Material for this exercise: Begin

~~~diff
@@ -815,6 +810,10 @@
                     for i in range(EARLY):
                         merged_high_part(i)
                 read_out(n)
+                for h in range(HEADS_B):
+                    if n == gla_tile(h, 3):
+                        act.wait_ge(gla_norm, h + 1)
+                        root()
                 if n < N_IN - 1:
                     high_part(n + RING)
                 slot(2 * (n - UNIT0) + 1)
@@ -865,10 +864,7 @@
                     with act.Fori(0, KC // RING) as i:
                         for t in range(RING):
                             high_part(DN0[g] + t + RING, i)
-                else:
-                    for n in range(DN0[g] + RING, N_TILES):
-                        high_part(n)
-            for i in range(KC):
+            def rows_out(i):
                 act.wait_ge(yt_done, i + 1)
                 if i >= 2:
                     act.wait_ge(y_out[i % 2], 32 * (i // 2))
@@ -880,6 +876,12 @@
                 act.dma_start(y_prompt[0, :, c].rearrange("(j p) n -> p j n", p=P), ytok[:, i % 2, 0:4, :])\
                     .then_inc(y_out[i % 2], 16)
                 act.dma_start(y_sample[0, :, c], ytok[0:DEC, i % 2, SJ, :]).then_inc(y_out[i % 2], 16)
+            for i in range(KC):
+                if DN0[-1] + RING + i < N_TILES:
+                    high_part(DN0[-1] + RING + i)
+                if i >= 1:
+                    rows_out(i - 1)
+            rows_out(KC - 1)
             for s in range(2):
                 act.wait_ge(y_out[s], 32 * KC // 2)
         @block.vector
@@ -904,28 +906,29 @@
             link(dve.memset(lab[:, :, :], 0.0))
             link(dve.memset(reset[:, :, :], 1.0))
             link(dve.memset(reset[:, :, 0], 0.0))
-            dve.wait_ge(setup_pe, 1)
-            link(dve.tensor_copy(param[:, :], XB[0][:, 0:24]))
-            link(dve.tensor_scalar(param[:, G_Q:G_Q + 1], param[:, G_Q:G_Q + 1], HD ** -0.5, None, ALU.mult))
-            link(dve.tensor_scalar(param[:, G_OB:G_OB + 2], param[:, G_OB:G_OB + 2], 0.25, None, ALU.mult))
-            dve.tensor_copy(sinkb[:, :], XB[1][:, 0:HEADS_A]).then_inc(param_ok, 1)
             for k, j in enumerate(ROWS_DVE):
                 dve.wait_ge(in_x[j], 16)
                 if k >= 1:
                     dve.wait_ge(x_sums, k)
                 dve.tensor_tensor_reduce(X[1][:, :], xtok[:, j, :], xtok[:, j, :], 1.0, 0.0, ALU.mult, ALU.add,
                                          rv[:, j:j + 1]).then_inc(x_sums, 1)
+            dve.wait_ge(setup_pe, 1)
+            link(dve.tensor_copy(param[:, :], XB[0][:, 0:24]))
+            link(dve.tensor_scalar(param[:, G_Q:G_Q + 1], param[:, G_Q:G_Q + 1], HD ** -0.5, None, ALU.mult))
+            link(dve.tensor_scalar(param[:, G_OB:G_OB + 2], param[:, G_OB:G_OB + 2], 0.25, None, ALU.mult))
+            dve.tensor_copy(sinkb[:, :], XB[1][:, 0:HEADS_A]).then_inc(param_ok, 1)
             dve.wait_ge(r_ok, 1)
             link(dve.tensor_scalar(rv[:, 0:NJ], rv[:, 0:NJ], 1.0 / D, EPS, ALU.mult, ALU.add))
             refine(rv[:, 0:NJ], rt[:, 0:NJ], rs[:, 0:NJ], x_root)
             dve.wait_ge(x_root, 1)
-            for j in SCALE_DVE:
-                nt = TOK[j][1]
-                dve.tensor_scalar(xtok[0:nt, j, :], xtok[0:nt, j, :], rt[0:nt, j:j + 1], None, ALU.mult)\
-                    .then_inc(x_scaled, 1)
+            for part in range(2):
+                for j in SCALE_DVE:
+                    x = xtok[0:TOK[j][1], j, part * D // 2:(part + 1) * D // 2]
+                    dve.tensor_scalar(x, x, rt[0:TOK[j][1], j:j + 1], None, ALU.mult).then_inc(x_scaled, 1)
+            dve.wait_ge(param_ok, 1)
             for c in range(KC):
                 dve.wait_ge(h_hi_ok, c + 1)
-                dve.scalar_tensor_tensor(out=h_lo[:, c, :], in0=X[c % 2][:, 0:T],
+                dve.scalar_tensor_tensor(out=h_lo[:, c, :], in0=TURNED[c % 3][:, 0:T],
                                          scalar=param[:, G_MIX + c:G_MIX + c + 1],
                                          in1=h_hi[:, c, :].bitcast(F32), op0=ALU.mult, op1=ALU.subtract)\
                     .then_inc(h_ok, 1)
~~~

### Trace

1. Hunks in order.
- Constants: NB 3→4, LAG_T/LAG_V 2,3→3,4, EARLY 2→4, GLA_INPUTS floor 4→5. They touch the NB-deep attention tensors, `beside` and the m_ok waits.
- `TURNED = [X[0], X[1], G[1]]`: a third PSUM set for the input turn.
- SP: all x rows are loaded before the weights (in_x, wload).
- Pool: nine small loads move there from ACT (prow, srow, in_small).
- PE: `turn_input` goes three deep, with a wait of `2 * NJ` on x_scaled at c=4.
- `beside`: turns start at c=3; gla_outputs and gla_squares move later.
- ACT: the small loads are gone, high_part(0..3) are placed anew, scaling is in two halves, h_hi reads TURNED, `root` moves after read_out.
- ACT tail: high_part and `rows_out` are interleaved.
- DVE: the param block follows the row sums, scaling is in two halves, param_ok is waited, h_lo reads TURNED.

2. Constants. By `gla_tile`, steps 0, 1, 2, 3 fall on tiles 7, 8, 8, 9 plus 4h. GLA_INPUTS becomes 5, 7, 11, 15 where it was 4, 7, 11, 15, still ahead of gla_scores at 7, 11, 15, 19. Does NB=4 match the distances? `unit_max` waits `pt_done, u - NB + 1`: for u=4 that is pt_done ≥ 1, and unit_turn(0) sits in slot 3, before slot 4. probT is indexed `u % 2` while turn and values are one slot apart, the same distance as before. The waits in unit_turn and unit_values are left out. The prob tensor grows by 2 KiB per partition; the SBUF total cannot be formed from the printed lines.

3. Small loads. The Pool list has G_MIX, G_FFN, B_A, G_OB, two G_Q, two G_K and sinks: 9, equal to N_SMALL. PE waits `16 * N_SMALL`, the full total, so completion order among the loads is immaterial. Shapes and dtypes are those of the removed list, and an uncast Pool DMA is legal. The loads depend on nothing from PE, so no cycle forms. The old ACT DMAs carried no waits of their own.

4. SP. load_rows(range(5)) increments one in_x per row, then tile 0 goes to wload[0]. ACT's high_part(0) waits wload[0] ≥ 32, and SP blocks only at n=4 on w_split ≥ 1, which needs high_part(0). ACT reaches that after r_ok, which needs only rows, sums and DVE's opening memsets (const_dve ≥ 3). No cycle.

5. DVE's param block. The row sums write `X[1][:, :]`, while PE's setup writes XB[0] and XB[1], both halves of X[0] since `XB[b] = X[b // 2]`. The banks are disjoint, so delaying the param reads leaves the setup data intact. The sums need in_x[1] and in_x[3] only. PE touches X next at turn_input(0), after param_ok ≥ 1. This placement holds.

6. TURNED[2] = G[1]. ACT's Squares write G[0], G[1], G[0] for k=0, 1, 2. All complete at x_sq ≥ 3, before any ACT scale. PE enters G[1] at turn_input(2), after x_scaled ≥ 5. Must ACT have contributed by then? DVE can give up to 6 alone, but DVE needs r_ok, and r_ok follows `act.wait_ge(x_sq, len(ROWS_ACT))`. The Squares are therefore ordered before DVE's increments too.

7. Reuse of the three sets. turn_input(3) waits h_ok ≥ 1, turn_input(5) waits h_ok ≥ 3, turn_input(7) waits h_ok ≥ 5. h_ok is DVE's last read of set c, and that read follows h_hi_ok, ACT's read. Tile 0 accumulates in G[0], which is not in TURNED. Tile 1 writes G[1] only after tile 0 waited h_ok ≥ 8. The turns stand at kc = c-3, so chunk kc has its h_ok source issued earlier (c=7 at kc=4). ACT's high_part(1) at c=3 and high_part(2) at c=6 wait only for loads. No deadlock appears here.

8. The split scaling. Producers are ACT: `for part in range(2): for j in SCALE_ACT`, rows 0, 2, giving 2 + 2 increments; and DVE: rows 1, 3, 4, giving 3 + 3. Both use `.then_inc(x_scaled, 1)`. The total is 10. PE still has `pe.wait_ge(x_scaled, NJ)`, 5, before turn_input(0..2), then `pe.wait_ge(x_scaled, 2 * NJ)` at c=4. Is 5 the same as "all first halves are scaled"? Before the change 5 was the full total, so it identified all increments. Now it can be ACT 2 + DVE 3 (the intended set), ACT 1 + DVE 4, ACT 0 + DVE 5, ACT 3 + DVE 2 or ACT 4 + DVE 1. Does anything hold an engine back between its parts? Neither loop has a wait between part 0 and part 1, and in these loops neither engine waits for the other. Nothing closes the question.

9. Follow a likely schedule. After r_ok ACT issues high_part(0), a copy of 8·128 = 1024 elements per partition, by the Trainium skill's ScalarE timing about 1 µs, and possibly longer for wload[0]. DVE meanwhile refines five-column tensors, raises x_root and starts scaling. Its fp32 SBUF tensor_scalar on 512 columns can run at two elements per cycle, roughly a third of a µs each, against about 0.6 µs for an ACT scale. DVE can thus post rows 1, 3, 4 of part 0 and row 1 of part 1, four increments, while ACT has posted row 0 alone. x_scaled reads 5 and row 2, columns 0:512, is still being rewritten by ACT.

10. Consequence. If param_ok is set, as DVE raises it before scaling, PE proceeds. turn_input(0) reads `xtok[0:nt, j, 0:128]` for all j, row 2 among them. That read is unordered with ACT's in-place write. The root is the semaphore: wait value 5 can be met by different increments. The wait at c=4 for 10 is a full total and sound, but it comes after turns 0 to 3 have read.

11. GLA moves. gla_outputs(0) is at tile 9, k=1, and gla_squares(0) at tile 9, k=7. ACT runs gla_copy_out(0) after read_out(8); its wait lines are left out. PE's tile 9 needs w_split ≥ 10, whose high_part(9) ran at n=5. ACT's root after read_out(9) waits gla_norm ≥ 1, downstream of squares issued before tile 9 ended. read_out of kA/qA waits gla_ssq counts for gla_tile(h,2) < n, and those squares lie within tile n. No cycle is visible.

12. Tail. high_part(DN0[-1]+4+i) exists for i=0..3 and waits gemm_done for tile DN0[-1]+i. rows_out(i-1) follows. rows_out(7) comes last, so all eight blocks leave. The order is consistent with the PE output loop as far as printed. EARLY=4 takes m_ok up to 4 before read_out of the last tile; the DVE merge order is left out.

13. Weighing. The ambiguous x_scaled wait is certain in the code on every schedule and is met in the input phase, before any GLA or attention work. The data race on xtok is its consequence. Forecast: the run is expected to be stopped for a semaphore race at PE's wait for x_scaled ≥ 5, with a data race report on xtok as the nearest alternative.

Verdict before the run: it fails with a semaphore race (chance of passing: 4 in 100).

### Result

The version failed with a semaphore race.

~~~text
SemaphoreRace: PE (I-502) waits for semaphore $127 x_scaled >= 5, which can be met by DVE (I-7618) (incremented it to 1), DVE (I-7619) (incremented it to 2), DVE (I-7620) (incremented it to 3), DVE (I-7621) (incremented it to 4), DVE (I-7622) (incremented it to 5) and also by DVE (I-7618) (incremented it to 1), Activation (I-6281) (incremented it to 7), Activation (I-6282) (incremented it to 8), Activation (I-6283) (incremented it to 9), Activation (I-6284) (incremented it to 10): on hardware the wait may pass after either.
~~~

Material for this exercise: End

_Work task_
Your answer should be one number, the count of lines in the entries holding the string "same".

_Completed exercise_
2